Saved entries:
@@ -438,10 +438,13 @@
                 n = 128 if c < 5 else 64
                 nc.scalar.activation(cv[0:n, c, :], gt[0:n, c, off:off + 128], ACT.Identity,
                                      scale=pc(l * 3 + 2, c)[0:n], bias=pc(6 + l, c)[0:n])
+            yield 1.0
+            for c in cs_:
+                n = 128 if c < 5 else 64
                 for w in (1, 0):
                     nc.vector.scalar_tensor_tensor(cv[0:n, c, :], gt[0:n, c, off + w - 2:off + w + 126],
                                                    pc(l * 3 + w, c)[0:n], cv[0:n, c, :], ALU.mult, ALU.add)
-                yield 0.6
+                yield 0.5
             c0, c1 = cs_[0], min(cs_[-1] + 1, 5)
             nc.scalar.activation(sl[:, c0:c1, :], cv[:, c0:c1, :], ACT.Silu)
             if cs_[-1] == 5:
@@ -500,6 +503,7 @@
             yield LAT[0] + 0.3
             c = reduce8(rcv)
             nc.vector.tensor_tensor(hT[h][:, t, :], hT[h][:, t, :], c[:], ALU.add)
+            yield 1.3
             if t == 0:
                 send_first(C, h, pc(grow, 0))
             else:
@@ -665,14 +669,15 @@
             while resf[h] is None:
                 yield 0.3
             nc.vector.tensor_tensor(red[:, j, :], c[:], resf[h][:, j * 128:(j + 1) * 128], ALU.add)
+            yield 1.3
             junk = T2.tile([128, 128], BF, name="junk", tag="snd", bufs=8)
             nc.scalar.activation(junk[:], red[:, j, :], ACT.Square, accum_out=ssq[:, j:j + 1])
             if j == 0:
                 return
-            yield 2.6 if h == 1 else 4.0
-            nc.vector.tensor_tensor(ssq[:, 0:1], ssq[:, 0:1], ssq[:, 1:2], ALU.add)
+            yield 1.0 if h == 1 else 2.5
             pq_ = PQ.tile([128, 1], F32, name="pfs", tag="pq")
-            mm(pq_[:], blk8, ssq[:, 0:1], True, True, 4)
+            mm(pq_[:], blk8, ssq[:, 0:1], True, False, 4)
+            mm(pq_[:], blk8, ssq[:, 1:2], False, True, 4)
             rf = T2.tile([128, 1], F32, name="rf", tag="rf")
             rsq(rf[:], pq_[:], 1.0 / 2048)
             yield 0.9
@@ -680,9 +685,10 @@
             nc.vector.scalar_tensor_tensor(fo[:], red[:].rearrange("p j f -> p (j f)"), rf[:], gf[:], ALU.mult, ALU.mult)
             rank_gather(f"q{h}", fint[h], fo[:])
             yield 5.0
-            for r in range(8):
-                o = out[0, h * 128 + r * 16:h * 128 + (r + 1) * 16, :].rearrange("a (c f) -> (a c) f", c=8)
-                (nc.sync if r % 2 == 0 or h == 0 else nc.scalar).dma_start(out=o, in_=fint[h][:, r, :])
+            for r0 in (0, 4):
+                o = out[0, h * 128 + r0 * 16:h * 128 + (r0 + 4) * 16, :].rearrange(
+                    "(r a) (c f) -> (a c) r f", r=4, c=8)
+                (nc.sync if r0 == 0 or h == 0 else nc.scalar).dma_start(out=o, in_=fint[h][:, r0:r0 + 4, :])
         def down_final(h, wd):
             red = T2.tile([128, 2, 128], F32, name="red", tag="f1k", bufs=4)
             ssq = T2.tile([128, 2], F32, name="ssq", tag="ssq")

To do: Find how many lines in the entries above have the string "sync" and report only that number.

Answer to this problem: 2